- ACTIVITY
Reproduce the opening lines of the records exactly, up to and including the line in which "fh, fl = wh[:, f" occurs.

Top of DATA LISTING

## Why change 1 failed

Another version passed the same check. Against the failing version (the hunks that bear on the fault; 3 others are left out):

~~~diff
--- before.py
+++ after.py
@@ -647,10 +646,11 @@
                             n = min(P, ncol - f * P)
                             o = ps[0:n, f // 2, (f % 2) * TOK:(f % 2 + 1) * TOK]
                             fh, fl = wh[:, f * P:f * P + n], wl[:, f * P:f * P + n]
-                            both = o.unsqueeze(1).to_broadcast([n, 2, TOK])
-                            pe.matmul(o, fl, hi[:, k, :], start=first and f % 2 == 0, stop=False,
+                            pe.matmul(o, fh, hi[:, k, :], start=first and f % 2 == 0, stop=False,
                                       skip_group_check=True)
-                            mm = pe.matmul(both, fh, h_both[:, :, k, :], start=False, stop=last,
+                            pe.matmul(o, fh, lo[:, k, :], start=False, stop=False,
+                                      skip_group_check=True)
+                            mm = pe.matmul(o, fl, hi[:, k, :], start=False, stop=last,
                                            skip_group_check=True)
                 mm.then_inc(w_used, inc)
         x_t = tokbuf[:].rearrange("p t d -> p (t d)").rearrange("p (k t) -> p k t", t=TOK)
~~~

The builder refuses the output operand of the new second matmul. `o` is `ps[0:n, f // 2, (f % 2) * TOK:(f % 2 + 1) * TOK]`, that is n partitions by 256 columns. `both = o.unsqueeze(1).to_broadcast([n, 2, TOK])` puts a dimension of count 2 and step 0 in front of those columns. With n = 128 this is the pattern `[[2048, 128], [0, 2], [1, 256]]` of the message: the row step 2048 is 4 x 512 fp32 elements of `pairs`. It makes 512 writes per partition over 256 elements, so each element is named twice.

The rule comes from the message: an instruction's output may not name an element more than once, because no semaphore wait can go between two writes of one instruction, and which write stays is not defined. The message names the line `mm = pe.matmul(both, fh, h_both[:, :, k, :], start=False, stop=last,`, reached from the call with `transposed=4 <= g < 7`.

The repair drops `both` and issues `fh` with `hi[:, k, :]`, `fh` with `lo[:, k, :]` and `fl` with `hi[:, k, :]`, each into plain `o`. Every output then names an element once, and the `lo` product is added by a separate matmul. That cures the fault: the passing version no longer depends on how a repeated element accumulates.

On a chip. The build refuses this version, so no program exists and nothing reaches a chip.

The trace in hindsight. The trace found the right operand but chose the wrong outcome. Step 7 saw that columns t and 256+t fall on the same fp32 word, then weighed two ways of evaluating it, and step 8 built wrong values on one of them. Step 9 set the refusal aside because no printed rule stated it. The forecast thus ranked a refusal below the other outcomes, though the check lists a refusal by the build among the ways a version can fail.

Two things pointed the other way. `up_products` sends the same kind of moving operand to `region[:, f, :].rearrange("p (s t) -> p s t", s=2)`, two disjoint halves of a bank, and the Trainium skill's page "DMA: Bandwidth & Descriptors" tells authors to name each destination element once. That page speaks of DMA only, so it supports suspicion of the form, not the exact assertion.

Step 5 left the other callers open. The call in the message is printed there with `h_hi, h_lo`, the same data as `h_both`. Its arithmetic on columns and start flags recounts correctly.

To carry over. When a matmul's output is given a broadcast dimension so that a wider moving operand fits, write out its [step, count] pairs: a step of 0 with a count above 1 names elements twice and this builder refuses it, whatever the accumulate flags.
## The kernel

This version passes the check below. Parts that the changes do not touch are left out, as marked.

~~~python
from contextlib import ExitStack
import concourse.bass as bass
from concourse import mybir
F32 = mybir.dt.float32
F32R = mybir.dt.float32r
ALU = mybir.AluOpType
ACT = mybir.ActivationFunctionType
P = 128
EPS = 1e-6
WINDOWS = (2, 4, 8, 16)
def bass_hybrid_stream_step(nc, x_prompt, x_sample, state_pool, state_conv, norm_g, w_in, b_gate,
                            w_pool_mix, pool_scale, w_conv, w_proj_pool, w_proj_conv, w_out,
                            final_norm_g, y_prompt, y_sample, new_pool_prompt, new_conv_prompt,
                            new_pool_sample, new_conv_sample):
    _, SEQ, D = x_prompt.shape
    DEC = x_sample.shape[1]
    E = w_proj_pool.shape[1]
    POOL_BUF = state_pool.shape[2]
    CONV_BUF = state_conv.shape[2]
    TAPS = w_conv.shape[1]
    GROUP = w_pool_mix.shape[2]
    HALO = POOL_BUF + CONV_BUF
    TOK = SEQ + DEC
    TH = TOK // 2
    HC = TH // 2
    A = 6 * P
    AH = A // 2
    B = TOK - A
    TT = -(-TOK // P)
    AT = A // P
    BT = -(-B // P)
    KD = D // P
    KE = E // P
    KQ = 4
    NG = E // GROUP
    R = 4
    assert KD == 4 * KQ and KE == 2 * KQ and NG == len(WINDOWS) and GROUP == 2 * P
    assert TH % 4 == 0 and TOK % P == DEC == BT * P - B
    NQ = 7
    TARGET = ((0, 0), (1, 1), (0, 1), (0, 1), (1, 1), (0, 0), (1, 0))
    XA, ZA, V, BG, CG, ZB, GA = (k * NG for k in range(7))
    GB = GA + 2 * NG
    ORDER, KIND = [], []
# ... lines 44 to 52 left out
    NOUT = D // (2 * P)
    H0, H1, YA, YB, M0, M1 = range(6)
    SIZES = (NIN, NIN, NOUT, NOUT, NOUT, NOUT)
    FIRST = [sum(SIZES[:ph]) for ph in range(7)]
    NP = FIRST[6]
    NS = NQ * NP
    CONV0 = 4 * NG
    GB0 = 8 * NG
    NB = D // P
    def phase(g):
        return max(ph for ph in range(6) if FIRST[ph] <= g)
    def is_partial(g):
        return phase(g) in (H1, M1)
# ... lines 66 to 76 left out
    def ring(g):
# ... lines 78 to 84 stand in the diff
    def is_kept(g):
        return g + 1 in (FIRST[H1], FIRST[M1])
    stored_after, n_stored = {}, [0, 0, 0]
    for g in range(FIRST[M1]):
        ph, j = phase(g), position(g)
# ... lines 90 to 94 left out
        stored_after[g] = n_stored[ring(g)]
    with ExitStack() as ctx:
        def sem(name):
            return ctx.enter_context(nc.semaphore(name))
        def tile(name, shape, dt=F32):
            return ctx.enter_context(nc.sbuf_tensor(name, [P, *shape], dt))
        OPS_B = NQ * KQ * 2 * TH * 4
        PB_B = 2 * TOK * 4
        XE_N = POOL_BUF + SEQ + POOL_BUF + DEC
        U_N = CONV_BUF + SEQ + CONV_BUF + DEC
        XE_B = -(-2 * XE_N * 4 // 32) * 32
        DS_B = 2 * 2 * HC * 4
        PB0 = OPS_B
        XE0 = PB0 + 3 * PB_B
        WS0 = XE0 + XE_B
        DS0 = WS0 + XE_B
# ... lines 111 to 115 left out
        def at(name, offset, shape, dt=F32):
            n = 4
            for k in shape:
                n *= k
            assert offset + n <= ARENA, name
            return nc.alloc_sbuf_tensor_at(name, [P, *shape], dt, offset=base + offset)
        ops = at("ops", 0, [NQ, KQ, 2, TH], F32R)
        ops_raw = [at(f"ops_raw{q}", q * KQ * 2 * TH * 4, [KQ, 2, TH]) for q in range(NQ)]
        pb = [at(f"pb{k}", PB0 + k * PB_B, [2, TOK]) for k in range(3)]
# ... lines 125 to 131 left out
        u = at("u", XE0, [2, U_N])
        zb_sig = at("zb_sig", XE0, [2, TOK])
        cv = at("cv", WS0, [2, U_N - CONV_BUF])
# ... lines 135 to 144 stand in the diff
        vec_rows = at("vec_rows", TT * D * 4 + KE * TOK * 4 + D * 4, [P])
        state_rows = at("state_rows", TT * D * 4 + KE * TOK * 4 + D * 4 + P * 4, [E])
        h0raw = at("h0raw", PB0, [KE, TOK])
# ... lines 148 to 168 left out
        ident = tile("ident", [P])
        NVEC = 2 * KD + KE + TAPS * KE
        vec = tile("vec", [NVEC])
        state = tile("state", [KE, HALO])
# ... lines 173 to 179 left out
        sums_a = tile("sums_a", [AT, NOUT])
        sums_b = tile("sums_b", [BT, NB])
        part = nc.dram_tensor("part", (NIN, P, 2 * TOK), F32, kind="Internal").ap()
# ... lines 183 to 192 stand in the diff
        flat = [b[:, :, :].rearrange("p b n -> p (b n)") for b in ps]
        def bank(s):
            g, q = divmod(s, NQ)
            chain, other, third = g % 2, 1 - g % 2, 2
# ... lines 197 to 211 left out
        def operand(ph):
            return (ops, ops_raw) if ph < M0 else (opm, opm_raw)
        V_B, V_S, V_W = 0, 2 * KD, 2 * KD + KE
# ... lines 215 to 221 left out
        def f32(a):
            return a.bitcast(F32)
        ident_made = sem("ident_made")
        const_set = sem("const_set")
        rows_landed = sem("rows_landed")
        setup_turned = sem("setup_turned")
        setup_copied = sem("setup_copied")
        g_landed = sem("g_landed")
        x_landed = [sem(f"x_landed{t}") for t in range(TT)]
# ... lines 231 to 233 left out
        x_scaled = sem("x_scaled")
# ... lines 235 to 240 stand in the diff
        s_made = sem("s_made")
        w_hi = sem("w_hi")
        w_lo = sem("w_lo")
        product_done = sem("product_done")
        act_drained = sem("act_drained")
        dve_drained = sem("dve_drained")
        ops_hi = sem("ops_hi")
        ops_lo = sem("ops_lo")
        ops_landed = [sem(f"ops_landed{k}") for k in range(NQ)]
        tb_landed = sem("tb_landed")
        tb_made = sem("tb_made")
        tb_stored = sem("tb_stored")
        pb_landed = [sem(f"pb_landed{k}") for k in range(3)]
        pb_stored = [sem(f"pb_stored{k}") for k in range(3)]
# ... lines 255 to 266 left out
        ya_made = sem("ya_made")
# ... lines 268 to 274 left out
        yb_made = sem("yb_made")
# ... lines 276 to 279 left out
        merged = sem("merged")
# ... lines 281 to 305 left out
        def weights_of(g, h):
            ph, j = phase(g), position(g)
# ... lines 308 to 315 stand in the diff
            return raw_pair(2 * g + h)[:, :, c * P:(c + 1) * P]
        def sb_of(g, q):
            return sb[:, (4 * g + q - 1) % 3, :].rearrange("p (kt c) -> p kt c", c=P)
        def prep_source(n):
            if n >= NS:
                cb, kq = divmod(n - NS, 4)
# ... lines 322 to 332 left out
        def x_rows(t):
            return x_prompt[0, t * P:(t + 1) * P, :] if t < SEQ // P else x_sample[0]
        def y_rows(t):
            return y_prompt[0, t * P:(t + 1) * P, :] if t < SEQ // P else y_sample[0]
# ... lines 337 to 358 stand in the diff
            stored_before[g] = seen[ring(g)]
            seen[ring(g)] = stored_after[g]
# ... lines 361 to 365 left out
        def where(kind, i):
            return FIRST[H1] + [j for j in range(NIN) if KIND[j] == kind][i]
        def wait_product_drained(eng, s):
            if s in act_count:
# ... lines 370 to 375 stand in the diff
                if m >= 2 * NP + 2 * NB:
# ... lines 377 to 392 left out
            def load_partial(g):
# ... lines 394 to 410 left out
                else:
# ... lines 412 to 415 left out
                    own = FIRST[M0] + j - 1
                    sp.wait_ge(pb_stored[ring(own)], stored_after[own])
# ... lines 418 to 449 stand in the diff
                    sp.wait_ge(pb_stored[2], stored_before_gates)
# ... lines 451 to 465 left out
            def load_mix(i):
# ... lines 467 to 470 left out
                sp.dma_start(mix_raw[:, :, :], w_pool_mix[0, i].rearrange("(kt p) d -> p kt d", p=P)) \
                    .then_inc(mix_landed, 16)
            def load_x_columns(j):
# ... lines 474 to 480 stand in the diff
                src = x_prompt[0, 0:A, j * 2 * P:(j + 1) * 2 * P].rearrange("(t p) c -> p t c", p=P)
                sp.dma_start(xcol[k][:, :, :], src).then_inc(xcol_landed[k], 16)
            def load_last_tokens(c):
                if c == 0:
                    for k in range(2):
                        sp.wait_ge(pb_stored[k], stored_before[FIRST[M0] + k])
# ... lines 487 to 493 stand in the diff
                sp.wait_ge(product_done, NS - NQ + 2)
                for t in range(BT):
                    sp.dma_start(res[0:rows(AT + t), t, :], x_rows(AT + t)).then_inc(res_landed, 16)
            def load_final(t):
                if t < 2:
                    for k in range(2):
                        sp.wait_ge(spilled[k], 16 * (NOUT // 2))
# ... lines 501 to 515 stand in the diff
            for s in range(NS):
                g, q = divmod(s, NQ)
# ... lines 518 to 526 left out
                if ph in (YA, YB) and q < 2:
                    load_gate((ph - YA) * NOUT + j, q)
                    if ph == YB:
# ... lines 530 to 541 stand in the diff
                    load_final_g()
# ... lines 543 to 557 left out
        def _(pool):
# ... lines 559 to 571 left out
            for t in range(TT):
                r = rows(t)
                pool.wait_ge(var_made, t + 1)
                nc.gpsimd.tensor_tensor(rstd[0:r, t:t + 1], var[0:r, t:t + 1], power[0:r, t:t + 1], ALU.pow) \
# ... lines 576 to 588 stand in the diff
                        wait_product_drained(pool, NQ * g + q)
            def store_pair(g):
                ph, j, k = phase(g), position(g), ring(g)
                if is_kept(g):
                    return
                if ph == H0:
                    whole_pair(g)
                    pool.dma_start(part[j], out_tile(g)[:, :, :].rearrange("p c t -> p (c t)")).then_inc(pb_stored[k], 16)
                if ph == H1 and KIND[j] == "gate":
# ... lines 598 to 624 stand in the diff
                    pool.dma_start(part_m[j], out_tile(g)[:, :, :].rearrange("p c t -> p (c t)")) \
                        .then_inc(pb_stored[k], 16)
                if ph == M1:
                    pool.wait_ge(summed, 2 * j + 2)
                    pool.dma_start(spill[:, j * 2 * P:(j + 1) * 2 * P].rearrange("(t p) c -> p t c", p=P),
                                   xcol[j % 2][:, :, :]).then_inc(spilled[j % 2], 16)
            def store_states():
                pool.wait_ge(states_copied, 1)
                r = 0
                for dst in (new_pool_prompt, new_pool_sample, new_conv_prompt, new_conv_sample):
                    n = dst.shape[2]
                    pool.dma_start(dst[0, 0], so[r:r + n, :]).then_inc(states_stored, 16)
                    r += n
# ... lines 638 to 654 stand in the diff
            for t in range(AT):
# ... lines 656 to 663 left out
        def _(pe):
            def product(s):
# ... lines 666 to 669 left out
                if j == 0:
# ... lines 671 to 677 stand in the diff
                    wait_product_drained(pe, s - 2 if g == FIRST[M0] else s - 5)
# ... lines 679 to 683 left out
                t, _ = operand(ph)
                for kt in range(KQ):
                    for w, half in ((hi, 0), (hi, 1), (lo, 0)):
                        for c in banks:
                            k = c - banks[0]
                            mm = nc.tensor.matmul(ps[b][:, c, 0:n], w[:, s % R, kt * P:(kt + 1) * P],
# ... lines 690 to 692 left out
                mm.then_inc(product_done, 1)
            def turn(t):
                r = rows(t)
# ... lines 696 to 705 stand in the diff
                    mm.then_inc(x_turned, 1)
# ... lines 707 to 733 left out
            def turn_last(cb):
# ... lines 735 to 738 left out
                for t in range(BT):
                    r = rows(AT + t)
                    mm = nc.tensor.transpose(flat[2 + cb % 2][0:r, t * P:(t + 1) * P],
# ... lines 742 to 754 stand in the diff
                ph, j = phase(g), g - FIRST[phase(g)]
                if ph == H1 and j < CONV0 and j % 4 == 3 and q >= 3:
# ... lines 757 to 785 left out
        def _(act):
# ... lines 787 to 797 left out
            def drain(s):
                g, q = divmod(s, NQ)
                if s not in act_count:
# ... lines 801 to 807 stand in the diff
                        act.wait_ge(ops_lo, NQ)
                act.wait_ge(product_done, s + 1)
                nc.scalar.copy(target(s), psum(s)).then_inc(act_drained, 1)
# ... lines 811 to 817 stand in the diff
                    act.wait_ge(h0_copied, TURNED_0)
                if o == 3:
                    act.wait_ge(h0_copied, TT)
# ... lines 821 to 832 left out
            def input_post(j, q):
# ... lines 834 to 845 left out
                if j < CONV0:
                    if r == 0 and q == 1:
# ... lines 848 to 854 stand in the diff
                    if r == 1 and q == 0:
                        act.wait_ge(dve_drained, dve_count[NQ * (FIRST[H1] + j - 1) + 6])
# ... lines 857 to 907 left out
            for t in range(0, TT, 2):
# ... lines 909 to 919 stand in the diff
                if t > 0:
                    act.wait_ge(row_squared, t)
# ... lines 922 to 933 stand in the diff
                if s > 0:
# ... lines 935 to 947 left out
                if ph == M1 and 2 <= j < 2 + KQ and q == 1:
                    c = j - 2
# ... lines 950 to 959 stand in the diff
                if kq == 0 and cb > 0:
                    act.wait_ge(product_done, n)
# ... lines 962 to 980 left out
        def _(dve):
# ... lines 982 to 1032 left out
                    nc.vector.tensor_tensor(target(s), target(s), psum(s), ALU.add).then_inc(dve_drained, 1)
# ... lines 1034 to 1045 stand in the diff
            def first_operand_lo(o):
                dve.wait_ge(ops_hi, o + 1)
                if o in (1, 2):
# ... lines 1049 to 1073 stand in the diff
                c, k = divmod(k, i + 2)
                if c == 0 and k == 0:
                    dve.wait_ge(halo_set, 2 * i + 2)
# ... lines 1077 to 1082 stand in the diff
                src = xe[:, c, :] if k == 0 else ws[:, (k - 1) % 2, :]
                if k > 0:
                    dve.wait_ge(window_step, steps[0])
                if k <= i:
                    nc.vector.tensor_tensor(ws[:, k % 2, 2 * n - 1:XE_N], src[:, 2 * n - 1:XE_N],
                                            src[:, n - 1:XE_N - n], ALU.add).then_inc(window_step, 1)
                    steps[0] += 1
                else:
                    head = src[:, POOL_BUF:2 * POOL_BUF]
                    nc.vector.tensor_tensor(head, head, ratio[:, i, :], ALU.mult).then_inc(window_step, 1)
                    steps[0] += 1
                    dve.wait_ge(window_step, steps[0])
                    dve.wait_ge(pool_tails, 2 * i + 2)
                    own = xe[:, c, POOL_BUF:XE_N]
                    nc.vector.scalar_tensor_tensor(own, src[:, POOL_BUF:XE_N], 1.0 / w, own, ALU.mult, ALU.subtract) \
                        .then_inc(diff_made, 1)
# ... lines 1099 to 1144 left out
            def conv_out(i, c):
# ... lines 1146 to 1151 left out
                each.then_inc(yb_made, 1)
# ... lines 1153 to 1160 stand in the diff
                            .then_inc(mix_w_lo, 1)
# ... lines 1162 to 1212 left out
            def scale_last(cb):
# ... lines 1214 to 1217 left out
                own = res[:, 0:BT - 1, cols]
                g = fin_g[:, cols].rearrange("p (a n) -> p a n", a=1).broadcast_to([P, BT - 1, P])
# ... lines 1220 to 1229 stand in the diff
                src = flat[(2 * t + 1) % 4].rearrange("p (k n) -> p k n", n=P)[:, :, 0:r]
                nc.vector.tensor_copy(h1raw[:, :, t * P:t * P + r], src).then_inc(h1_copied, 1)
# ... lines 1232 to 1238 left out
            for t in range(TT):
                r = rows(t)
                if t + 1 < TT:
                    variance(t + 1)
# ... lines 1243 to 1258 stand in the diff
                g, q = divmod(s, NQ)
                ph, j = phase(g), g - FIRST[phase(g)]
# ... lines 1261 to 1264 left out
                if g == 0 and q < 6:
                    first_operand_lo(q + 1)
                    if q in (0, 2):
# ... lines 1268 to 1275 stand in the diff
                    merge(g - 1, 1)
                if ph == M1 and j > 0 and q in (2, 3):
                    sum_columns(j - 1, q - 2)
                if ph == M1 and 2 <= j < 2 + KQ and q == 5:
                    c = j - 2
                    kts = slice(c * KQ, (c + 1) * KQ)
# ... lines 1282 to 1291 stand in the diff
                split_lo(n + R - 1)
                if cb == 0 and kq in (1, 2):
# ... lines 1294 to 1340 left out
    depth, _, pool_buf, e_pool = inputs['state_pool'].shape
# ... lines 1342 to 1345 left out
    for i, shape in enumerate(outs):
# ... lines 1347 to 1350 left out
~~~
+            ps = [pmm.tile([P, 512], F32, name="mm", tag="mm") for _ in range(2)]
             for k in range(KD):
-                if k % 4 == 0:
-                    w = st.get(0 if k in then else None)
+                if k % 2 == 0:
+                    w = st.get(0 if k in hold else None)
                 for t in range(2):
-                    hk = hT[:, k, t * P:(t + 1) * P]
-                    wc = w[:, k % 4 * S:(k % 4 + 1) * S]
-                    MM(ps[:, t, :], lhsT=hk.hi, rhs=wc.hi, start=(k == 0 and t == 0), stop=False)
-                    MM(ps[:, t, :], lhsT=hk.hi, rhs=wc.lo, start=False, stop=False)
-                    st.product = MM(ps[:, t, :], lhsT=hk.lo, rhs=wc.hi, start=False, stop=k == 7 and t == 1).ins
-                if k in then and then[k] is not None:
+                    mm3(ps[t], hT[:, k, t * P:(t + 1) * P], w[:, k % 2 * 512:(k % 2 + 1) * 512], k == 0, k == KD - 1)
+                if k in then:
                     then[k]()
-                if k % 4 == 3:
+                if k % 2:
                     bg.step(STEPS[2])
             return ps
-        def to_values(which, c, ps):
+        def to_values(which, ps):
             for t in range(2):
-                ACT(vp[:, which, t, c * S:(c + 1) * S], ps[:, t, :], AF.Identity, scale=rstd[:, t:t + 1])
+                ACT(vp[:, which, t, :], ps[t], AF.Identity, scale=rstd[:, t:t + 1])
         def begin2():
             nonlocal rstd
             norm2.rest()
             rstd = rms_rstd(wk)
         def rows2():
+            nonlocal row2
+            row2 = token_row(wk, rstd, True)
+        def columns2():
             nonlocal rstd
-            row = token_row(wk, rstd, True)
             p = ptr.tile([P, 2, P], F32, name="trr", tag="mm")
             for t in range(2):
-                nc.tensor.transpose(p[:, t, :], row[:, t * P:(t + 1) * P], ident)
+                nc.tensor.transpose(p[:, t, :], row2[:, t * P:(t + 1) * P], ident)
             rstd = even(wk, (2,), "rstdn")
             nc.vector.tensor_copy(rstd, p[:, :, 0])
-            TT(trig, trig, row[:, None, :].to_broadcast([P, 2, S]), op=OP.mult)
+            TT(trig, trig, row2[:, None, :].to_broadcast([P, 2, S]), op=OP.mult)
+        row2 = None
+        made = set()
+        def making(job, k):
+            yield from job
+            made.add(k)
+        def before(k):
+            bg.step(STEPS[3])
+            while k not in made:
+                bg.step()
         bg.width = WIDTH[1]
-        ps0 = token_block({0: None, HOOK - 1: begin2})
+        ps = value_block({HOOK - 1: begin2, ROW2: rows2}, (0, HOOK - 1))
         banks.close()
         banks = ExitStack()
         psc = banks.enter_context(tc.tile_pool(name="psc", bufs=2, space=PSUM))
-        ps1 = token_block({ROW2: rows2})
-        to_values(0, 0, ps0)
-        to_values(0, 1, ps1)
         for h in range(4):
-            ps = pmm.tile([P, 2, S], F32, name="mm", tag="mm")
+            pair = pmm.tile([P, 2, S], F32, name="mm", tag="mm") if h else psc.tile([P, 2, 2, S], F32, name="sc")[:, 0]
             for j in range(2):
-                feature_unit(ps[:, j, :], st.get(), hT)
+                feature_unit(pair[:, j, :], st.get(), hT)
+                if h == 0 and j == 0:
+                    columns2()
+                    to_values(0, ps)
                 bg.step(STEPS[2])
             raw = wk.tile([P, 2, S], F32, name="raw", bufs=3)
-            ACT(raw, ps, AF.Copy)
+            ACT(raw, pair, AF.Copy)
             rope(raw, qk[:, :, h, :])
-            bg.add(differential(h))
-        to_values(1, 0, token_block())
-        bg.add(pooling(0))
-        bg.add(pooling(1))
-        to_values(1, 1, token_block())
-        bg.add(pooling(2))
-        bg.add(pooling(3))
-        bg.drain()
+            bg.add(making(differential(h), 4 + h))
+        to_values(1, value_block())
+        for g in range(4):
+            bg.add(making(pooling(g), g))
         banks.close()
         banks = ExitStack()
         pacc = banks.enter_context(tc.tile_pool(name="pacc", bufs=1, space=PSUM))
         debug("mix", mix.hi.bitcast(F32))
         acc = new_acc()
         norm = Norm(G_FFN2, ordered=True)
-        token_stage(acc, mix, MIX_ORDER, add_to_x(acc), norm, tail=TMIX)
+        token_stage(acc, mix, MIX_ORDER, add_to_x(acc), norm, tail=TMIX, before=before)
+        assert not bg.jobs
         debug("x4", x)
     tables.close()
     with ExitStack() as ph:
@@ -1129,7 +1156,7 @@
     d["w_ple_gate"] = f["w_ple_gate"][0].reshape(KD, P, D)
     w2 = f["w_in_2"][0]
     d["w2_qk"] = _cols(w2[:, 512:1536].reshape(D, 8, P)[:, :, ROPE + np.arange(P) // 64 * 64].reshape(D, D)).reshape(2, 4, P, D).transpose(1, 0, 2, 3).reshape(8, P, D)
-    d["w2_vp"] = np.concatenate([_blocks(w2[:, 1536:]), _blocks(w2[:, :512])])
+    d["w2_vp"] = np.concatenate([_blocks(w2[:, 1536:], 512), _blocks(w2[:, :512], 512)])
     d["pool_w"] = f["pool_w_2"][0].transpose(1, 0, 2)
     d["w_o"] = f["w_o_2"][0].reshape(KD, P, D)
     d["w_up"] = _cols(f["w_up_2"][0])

Bottom of DATA LISTING

- SOLUTION TO THE EXERCISE
## Why change 1 failed

Another version passed the same check. Against the failing version (the hunks that bear on the fault; 3 others are left out):

~~~diff
--- before.py
+++ after.py
@@ -647,10 +646,11 @@
                             n = min(P, ncol - f * P)
                             o = ps[0:n, f // 2, (f % 2) * TOK:(f % 2 + 1) * TOK]
                             fh, fl = wh[:, f * P:f * P + n], wl[:, f * P:f * P + n]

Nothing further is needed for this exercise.